Input material section start
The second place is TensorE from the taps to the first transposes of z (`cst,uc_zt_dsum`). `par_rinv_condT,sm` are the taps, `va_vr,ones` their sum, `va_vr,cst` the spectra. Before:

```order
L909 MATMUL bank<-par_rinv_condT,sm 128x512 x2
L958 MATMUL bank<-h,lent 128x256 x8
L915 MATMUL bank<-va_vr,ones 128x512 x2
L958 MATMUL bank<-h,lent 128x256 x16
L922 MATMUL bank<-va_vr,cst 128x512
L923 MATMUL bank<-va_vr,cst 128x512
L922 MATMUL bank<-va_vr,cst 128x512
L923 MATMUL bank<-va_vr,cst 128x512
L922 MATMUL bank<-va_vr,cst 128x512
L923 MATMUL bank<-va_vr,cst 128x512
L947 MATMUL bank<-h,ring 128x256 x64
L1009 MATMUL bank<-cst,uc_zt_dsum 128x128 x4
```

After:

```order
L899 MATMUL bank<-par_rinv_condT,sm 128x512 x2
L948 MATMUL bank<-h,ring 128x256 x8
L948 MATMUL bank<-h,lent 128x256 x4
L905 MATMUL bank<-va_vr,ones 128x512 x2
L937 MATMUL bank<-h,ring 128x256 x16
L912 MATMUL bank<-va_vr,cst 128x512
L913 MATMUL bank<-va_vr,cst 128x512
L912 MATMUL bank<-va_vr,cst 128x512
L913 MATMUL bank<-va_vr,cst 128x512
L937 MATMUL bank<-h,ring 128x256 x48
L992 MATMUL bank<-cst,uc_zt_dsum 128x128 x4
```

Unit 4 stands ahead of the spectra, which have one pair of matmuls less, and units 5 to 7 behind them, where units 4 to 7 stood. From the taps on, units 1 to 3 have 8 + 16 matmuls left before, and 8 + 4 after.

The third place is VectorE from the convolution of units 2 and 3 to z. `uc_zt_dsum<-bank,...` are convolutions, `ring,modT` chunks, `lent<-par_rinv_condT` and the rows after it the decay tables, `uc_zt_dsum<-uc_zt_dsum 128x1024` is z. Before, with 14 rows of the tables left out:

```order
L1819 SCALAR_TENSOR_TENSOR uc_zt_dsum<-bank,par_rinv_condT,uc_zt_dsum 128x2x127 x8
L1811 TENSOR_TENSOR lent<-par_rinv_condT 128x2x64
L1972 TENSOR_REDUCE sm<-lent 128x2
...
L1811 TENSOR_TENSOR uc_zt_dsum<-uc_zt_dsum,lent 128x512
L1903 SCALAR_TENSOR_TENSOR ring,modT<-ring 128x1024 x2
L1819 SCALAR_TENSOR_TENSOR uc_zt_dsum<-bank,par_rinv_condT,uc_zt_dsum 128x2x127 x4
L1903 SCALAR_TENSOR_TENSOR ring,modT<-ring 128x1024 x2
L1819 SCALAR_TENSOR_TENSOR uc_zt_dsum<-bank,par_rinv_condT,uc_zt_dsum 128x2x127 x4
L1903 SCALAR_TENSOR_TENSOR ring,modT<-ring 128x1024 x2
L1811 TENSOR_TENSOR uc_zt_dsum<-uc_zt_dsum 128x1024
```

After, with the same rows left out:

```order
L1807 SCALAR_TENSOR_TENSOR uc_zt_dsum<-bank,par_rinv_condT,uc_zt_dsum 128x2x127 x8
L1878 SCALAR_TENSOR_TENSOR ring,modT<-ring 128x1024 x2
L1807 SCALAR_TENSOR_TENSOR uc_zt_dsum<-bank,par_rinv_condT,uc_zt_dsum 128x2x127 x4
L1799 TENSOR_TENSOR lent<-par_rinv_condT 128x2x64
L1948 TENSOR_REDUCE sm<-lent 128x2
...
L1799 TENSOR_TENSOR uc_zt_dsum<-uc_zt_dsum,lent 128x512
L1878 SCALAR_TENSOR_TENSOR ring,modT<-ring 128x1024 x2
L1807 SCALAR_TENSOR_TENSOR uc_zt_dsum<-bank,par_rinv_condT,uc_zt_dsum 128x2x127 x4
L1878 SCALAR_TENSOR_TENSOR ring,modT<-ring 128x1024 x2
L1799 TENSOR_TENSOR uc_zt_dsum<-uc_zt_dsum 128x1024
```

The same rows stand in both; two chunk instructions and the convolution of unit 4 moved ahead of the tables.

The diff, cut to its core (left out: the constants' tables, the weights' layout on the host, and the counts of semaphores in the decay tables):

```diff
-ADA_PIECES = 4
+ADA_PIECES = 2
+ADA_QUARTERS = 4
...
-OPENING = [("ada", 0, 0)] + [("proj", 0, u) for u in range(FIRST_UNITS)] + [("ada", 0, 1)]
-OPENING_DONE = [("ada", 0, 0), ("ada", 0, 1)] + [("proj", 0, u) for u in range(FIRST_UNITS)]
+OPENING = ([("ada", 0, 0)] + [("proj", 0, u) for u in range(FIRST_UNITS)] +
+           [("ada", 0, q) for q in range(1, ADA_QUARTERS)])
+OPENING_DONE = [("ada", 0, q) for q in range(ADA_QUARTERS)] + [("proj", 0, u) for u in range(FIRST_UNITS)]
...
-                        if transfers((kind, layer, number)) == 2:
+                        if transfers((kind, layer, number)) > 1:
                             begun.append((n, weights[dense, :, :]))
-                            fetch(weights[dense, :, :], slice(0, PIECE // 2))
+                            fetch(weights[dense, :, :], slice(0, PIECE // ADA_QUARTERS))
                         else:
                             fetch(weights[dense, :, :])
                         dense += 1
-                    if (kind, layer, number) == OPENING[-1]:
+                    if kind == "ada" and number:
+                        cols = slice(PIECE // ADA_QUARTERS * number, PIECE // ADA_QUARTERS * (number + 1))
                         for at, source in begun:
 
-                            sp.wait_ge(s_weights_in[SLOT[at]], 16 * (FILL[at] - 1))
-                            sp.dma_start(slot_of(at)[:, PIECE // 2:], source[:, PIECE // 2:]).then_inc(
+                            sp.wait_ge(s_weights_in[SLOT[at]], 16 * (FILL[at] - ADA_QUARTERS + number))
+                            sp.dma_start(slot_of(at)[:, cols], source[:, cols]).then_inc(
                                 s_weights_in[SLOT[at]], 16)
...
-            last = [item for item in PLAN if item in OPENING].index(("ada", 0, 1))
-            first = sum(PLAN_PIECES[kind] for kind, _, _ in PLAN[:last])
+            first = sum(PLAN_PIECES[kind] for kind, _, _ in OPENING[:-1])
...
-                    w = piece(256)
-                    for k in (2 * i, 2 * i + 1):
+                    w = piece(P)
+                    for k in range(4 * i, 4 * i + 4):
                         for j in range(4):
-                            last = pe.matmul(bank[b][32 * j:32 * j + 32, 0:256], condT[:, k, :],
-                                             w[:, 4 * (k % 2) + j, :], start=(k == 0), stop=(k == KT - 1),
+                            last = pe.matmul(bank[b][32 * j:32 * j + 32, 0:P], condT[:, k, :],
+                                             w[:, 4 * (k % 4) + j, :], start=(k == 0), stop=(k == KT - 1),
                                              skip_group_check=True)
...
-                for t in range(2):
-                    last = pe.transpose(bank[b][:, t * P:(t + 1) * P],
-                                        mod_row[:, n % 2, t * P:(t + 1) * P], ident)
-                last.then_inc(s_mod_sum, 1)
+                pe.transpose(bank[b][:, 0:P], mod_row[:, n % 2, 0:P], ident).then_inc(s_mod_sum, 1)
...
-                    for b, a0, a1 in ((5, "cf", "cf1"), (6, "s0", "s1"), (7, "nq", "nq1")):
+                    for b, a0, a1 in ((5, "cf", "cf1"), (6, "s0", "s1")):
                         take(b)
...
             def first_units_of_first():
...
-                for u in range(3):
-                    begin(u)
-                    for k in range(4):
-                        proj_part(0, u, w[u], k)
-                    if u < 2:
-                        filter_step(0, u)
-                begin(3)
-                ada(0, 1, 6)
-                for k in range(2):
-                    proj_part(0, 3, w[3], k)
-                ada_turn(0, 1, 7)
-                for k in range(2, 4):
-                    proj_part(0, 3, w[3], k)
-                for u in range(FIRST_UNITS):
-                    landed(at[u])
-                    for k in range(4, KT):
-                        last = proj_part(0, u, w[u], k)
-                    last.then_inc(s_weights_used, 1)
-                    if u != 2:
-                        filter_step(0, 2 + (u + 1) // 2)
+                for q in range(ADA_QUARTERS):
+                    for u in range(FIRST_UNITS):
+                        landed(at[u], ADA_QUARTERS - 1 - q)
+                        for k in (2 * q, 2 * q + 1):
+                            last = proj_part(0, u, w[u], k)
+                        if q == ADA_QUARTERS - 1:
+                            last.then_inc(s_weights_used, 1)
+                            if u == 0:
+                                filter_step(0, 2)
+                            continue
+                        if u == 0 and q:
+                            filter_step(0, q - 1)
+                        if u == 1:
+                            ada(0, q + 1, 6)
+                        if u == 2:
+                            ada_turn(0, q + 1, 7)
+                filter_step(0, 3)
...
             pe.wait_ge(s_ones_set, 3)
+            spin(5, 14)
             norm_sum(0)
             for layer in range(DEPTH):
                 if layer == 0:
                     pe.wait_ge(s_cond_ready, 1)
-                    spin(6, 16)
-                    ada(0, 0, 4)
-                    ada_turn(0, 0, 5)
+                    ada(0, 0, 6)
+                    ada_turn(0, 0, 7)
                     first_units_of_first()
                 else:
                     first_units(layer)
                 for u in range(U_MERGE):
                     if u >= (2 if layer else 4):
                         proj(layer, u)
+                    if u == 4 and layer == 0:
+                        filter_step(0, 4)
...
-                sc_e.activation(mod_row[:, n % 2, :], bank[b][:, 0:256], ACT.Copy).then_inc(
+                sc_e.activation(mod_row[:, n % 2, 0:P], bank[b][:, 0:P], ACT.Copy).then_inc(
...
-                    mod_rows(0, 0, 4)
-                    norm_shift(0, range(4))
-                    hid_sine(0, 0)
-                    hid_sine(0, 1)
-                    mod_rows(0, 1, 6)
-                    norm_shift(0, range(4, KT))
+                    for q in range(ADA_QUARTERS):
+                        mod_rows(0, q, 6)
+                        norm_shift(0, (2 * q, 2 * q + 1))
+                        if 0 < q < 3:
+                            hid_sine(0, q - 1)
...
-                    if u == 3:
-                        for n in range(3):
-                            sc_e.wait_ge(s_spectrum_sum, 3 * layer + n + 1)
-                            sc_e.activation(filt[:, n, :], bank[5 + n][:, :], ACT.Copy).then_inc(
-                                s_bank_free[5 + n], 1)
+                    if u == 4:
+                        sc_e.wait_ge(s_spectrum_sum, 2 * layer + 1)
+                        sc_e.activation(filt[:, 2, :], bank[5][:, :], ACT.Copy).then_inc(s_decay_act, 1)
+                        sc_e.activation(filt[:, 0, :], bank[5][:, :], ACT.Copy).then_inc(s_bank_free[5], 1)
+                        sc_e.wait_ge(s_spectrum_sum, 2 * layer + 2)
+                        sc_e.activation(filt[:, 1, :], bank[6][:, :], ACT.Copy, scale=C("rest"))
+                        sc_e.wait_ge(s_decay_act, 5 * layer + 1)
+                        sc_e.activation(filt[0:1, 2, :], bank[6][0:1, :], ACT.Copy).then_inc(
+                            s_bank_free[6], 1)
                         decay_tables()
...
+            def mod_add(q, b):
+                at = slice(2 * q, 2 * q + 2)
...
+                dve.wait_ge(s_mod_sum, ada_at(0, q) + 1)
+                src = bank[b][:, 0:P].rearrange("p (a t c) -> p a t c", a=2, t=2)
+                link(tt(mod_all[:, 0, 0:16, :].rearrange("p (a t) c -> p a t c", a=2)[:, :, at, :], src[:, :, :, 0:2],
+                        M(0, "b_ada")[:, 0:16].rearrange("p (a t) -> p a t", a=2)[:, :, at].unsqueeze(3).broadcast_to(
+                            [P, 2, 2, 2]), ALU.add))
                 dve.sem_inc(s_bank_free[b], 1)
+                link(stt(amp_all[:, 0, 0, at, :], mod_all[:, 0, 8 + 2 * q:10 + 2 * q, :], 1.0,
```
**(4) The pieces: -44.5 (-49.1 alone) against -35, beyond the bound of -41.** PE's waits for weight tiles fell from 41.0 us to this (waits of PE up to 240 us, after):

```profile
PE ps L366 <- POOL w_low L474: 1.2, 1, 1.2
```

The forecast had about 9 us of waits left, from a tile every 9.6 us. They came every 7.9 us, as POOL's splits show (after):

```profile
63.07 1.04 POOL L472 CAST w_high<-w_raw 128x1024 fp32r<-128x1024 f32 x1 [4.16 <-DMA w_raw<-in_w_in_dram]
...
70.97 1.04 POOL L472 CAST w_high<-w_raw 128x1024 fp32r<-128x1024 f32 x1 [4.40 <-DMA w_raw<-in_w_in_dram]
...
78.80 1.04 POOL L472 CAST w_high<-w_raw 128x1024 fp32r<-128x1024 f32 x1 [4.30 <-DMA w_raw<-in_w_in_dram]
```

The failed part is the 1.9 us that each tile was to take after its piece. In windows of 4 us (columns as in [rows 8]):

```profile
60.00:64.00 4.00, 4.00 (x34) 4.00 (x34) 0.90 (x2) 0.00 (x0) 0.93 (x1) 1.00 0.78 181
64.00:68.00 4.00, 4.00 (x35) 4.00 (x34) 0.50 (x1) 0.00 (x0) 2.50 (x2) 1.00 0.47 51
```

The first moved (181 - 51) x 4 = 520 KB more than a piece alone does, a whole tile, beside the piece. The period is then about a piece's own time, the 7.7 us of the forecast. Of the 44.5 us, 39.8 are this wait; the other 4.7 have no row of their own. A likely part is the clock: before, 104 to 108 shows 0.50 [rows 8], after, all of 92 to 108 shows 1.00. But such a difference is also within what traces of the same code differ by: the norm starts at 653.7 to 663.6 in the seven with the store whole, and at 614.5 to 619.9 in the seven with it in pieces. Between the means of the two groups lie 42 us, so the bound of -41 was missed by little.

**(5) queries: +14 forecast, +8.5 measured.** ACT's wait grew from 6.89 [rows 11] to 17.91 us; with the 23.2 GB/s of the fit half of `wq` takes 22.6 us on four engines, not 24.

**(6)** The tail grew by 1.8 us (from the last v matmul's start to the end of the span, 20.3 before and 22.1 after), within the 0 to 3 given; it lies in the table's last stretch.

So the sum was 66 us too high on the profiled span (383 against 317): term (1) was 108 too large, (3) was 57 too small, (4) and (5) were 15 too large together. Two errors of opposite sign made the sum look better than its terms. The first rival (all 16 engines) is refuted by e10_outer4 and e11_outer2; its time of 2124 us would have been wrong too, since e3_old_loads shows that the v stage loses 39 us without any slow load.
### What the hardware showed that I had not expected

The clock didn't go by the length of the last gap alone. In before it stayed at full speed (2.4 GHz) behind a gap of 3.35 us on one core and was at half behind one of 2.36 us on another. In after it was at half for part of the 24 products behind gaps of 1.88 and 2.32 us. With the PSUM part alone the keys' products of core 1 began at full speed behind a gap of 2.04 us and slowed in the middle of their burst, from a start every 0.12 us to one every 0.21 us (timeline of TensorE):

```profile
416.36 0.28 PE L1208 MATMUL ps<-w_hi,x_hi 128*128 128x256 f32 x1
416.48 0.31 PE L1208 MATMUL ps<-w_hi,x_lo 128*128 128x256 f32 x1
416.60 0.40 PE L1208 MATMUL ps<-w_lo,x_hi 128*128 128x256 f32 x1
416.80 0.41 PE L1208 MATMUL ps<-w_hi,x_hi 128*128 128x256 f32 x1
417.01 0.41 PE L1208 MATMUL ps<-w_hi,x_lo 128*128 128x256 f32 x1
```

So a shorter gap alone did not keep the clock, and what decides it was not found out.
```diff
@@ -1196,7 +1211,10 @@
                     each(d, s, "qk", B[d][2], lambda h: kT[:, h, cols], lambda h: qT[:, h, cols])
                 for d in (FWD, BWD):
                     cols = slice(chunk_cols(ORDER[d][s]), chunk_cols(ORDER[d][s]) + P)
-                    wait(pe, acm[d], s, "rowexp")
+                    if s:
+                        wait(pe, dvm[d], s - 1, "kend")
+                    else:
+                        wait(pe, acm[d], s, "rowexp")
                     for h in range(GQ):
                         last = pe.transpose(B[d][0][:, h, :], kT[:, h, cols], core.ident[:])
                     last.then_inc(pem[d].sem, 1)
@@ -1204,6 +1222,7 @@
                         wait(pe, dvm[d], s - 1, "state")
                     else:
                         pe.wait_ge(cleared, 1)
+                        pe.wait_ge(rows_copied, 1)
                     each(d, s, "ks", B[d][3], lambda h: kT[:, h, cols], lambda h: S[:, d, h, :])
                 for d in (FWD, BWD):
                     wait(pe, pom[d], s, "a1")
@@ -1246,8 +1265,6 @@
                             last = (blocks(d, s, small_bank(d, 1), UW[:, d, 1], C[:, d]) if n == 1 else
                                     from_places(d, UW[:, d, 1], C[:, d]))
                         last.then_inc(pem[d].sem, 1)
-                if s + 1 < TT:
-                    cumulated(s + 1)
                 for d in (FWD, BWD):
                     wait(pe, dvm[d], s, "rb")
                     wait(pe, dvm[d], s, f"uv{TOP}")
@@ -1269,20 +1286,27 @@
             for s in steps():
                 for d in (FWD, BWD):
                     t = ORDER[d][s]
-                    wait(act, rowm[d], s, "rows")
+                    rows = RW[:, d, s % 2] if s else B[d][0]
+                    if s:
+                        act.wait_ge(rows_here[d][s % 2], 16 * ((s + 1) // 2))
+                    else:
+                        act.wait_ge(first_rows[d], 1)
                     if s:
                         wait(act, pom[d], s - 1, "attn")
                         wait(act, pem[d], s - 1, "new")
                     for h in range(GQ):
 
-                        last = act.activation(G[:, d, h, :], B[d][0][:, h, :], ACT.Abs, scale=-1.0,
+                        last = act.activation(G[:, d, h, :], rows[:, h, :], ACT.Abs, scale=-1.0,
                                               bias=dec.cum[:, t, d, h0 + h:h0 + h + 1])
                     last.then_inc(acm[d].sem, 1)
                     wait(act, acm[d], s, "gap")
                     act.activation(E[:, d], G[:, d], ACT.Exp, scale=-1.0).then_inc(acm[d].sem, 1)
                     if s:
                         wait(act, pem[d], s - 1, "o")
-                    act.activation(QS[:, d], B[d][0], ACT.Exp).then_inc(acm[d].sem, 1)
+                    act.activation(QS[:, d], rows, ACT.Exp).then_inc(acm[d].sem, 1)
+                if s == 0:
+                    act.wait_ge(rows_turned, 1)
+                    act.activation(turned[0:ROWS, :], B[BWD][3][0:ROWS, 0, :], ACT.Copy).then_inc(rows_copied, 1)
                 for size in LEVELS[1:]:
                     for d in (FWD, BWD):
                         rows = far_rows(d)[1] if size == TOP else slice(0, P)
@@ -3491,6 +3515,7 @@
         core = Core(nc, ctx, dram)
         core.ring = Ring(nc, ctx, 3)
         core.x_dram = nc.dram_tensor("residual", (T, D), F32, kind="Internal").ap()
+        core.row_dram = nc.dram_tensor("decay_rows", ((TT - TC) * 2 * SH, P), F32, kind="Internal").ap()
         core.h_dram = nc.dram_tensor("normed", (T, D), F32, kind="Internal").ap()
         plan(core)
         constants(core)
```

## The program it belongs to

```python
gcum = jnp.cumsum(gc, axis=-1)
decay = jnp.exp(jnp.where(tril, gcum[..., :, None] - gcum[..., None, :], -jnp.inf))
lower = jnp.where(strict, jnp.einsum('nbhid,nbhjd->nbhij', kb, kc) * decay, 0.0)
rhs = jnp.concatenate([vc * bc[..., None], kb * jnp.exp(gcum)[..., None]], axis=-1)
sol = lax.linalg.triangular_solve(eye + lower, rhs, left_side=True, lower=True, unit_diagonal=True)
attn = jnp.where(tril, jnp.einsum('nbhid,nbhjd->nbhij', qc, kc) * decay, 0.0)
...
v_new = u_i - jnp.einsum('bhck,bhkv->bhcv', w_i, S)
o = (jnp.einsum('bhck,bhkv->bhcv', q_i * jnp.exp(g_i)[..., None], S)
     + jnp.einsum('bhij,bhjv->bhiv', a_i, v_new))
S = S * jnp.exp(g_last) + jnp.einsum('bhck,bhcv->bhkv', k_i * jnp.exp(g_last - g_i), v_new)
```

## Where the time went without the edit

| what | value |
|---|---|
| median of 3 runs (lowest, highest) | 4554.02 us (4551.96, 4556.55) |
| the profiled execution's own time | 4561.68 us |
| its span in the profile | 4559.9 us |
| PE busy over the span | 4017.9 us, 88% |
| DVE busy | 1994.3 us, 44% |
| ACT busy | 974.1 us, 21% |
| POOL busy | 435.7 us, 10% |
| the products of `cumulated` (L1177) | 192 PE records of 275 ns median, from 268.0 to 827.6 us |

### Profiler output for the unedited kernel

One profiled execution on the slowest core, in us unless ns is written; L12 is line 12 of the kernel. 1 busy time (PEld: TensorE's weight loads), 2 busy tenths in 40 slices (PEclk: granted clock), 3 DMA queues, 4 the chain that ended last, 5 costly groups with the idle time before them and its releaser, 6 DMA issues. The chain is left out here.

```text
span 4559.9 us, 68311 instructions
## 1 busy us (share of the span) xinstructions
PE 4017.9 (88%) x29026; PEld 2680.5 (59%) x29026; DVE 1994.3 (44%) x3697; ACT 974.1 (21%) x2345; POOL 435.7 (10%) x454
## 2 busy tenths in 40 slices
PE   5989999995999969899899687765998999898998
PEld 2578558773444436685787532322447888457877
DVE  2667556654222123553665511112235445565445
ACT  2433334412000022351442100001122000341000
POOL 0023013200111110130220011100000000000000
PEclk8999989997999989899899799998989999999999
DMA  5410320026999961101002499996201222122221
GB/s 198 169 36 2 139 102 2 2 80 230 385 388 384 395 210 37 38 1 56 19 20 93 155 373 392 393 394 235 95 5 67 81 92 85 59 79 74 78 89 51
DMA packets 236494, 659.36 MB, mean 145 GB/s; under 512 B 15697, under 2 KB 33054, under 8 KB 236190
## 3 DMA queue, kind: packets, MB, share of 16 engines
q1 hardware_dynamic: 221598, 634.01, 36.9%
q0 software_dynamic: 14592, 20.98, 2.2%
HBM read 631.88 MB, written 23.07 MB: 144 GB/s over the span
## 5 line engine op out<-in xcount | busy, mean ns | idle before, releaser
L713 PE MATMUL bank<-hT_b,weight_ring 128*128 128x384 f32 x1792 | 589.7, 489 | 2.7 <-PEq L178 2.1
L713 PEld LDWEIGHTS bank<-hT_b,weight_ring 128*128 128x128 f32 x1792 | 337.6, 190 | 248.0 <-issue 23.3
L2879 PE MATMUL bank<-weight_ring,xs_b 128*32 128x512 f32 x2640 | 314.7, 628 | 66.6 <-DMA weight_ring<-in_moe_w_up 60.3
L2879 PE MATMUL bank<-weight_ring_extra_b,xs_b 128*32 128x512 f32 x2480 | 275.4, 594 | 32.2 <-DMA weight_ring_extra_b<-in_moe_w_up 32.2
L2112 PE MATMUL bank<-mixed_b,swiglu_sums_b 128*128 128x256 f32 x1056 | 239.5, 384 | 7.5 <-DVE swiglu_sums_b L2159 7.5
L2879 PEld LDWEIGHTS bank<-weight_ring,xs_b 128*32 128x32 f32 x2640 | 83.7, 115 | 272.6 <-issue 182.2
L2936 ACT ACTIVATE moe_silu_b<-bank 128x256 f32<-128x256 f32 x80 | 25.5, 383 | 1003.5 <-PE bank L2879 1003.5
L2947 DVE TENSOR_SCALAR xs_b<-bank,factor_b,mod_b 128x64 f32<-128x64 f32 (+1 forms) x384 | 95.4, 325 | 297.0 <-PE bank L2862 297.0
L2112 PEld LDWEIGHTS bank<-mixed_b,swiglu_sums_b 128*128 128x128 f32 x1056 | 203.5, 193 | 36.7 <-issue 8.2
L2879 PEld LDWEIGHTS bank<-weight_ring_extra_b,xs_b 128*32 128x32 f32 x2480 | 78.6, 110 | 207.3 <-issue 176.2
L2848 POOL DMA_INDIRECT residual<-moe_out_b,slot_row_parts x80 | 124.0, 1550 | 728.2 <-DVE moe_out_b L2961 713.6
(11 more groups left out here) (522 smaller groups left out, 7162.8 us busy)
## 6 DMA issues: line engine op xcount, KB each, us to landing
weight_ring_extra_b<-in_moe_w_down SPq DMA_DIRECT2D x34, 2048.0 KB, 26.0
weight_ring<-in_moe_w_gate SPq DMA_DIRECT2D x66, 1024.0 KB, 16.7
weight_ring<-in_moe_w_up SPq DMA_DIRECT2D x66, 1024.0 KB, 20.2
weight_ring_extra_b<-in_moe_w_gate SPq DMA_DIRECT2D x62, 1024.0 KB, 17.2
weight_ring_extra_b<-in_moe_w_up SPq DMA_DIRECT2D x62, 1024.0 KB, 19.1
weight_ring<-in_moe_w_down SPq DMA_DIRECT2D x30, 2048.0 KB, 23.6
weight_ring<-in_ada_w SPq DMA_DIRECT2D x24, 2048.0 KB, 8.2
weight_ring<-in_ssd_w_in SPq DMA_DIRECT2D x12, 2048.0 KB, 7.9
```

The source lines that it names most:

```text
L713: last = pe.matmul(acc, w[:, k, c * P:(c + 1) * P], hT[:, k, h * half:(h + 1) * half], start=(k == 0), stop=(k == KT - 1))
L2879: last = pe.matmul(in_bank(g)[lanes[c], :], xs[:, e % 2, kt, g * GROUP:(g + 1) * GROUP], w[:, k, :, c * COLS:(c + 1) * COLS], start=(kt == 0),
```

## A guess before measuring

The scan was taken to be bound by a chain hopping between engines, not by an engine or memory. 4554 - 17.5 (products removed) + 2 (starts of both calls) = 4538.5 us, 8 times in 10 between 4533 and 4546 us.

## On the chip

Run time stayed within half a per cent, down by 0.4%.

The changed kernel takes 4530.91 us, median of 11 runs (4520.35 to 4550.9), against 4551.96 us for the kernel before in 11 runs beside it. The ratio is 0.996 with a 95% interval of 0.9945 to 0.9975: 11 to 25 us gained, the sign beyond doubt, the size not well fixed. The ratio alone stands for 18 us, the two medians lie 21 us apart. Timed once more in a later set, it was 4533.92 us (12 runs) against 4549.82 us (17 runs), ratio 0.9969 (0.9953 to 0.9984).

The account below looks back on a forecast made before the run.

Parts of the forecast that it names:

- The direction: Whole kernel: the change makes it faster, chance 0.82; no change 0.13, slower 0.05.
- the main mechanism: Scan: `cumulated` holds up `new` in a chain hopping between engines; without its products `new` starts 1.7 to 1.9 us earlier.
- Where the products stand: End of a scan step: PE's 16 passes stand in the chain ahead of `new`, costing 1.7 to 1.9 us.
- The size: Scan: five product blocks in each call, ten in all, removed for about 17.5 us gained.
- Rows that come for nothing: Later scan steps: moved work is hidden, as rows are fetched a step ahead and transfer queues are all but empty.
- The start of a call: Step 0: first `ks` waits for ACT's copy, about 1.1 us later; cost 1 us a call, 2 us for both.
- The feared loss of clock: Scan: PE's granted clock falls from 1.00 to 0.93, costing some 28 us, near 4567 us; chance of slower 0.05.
Input material section end
→ Task instructions: Extract the first line above and each line after it up to and including the one with "Unit 4 stands", please, exactly and with nothing else.

→ Response:
The second place is TensorE from the taps to the first transposes of z (`cst,uc_zt_dsum`). `par_rinv_condT,sm` are the taps, `va_vr,ones` their sum, `va_vr,cst` the spectra. Before:

```order
L909 MATMUL bank<-par_rinv_condT,sm 128x512 x2
L958 MATMUL bank<-h,lent 128x256 x8
L915 MATMUL bank<-va_vr,ones 128x512 x2
L958 MATMUL bank<-h,lent 128x256 x16
L922 MATMUL bank<-va_vr,cst 128x512
L923 MATMUL bank<-va_vr,cst 128x512
L922 MATMUL bank<-va_vr,cst 128x512
L923 MATMUL bank<-va_vr,cst 128x512
L922 MATMUL bank<-va_vr,cst 128x512
L923 MATMUL bank<-va_vr,cst 128x512
L947 MATMUL bank<-h,ring 128x256 x64
L1009 MATMUL bank<-cst,uc_zt_dsum 128x128 x4
```

After:

```order
L899 MATMUL bank<-par_rinv_condT,sm 128x512 x2
L948 MATMUL bank<-h,ring 128x256 x8
L948 MATMUL bank<-h,lent 128x256 x4
L905 MATMUL bank<-va_vr,ones 128x512 x2
L937 MATMUL bank<-h,ring 128x256 x16
L912 MATMUL bank<-va_vr,cst 128x512
L913 MATMUL bank<-va_vr,cst 128x512
L912 MATMUL bank<-va_vr,cst 128x512
L913 MATMUL bank<-va_vr,cst 128x512
L937 MATMUL bank<-h,ring 128x256 x48
L992 MATMUL bank<-cst,uc_zt_dsum 128x128 x4
```

Unit 4 stands ahead of the spectra, which have one pair of matmuls less, and units 5 to 7 behind them, where units 4 to 7 stood. From the taps on, units 1 to 3 have 8 + 16 matmuls left before, and 8 + 4 after.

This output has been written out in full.